Exercise description »
Each record is to be duplicated exactly, with nothing added.

══════

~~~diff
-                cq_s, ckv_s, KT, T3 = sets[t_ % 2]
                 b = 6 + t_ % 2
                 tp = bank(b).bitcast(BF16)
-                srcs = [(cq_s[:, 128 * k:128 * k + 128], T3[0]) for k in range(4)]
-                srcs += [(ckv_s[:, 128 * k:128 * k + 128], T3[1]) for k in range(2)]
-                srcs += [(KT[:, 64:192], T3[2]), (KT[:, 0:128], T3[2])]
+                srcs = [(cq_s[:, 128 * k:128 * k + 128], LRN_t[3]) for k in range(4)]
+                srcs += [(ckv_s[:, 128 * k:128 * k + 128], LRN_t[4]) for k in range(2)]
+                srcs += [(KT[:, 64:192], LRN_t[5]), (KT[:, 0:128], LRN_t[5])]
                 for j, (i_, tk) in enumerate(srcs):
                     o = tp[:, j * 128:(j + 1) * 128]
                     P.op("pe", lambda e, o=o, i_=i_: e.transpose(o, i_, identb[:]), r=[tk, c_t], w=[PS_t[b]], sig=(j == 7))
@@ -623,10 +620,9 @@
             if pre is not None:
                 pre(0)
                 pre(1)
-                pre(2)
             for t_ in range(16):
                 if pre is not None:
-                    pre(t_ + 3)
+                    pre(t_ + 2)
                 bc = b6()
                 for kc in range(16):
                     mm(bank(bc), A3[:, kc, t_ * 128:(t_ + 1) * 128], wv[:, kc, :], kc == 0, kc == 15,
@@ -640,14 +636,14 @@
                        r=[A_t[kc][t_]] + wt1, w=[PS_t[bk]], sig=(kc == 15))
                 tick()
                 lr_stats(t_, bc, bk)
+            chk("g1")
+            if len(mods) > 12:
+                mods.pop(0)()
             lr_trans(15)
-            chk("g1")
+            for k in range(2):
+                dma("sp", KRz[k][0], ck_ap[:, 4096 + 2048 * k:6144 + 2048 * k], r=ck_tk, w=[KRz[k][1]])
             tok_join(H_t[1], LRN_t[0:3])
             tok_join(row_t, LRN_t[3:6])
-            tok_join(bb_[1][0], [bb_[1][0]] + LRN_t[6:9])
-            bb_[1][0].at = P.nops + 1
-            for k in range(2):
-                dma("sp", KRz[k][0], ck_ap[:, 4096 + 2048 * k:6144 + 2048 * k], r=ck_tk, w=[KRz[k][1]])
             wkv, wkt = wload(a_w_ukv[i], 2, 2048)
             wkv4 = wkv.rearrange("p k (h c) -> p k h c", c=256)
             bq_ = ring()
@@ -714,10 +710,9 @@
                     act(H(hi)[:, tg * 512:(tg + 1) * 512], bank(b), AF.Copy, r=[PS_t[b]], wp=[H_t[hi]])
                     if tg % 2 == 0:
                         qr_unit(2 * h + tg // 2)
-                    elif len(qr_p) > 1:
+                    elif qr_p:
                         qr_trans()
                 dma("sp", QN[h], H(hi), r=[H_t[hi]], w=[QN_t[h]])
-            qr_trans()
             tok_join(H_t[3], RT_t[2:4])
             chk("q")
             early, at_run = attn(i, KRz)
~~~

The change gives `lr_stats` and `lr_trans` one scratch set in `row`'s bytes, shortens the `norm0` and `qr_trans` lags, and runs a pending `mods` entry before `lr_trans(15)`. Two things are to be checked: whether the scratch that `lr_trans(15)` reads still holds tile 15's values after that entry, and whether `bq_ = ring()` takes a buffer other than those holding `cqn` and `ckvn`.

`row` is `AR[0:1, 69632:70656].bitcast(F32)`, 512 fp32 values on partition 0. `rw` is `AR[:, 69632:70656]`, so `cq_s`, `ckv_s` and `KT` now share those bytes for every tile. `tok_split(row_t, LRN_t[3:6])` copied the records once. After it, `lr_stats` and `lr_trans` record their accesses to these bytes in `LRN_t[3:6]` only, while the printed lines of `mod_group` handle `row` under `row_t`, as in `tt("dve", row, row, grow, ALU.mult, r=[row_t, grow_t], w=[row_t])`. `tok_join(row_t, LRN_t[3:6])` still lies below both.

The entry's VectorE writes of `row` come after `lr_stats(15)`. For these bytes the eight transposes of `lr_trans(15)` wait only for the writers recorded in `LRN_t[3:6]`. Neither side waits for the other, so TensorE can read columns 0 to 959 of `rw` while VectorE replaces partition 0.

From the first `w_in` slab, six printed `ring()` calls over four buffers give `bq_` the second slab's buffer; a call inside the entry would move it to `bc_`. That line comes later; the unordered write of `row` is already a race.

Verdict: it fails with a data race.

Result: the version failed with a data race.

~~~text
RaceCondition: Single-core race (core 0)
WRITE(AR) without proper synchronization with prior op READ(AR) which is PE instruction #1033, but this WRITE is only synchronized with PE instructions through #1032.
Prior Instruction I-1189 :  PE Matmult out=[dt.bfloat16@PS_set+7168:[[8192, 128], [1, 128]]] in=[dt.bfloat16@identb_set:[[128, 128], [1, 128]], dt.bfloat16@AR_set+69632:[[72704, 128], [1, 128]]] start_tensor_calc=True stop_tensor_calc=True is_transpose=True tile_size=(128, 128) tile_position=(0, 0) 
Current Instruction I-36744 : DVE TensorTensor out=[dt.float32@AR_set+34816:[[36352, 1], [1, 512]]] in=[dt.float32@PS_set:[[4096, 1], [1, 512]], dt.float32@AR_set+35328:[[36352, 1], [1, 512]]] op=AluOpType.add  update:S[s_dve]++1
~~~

══════

Response below »
~~~diff
-                cq_s, ckv_s, KT, T3 = sets[t_ % 2]
                 b = 6 + t_ % 2
                 tp = bank(b).bitcast(BF16)
-                srcs = [(cq_s[:, 128 * k:128 * k + 128], T3[0]) for k in range(4)]
-                srcs += [(ckv_s[:, 128 * k:128 * k + 128], T3[1]) for k in range(2)]
-                srcs += [(KT[:, 64:192], T3[2]), (KT[:, 0:128], T3[2])]
+                srcs = [(cq_s[:, 128 * k:128 * k + 128], LRN_t[3]) for k in range(4)]
+                srcs += [(ckv_s[:, 128 * k:128 * k + 128], LRN_t[4]) for k in range(2)]
+                srcs += [(KT[:, 64:192], LRN_t[5]), (KT[:, 0:128], LRN_t[5])]
                 for j, (i_, tk) in enumerate(srcs):
                     o = tp[:, j * 128:(j + 1) * 128]
                     P.op("pe", lambda e, o=o, i_=i_: e.transpose(o, i_, identb[:]), r=[tk, c_t], w=[PS_t[b]], sig=(j == 7))
@@ -623,10 +620,9 @@
             if pre is not None:
                 pre(0)
                 pre(1)
-                pre(2)
             for t_ in range(16):
                 if pre is not None:
-                    pre(t_ + 3)
+                    pre(t_ + 2)
                 bc = b6()
                 for kc in range(16):
                     mm(bank(bc), A3[:, kc, t_ * 128:(t_ + 1) * 128], wv[:, kc, :], kc == 0, kc == 15,
@@ -640,14 +636,14 @@
                        r=[A_t[kc][t_]] + wt1, w=[PS_t[bk]], sig=(kc == 15))
                 tick()
                 lr_stats(t_, bc, bk)
+            chk("g1")
+            if len(mods) > 12:
+                mods.pop(0)()
             lr_trans(15)
-            chk("g1")
+            for k in range(2):
+                dma("sp", KRz[k][0], ck_ap[:, 4096 + 2048 * k:6144 + 2048 * k], r=ck_tk, w=[KRz[k][1]])
             tok_join(H_t[1], LRN_t[0:3])
             tok_join(row_t, LRN_t[3:6])
-            tok_join(bb_[1][0], [bb_[1][0]] + LRN_t[6:9])
-            bb_[1][0].at = P.nops + 1
-            for k in range(2):
-                dma("sp", KRz[k][0], ck_ap[:, 4096 + 2048 * k:6144 + 2048 * k], r=ck_tk, w=[KRz[k][1]])
             wkv, wkt = wload(a_w_ukv[i], 2, 2048)
             wkv4 = wkv.rearrange("p k (h c) -> p k h c", c=256)
             bq_ = ring()
@@ -714,10 +710,9 @@
                     act(H(hi)[:, tg * 512:(tg + 1) * 512], bank(b), AF.Copy, r=[PS_t[b]], wp=[H_t[hi]])
                     if tg % 2 == 0:
                         qr_unit(2 * h + tg // 2)
-                    elif len(qr_p) > 1:
+                    elif qr_p:
                         qr_trans()
                 dma("sp", QN[h], H(hi), r=[H_t[hi]], w=[QN_t[h]])
-            qr_trans()
             tok_join(H_t[3], RT_t[2:4])
             chk("q")
             early, at_run = attn(i, KRz)
~~~

The change gives `lr_stats` and `lr_trans` one scratch set in `row`'s bytes, shortens the `norm0` and `qr_trans` lags, and runs a pending `mods` entry before `lr_trans(15)`. Two things are to be checked: whether the scratch that `lr_trans(15)` reads still holds tile 15's values after that entry, and whether `bq_ = ring()` takes a buffer other than those holding `cqn` and `ckvn`.

`row` is `AR[0:1, 69632:70656].bitcast(F32)`, 512 fp32 values on partition 0. `rw` is `AR[:, 69632:70656]`, so `cq_s`, `ckv_s` and `KT` now share those bytes for every tile. `tok_split(row_t, LRN_t[3:6])` copied the records once. After it, `lr_stats` and `lr_trans` record their accesses to these bytes in `LRN_t[3:6]` only, while the printed lines of `mod_group` handle `row` under `row_t`, as in `tt("dve", row, row, grow, ALU.mult, r=[row_t, grow_t], w=[row_t])`. `tok_join(row_t, LRN_t[3:6])` still lies below both.

The entry's VectorE writes of `row` come after `lr_stats(15)`. For these bytes the eight transposes of `lr_trans(15)` wait only for the writers recorded in `LRN_t[3:6]`. Neither side waits for the other, so TensorE can read columns 0 to 959 of `rw` while VectorE replaces partition 0.

From the first `w_in` slab, six printed `ring()` calls over four buffers give `bq_` the second slab's buffer; a call inside the entry would move it to `bc_`. That line comes later; the unordered write of `row` is already a race.

Verdict: it fails with a data race.

Result: the version failed with a data race.

~~~text
RaceCondition: Single-core race (core 0)
WRITE(AR) without proper synchronization with prior op READ(AR) which is PE instruction #1033, but this WRITE is only synchronized with PE instructions through #1032.
Prior Instruction I-1189 :  PE Matmult out=[dt.bfloat16@PS_set+7168:[[8192, 128], [1, 128]]] in=[dt.bfloat16@identb_set:[[128, 128], [1, 128]], dt.bfloat16@AR_set+69632:[[72704, 128], [1, 128]]] start_tensor_calc=True stop_tensor_calc=True is_transpose=True tile_size=(128, 128) tile_position=(0, 0) 
Current Instruction I-36744 : DVE TensorTensor out=[dt.float32@AR_set+34816:[[36352, 1], [1, 512]]] in=[dt.float32@PS_set:[[4096, 1], [1, 512]], dt.float32@AR_set+35328:[[36352, 1], [1, 512]]] op=AluOpType.add  update:S[s_dve]++1
~~~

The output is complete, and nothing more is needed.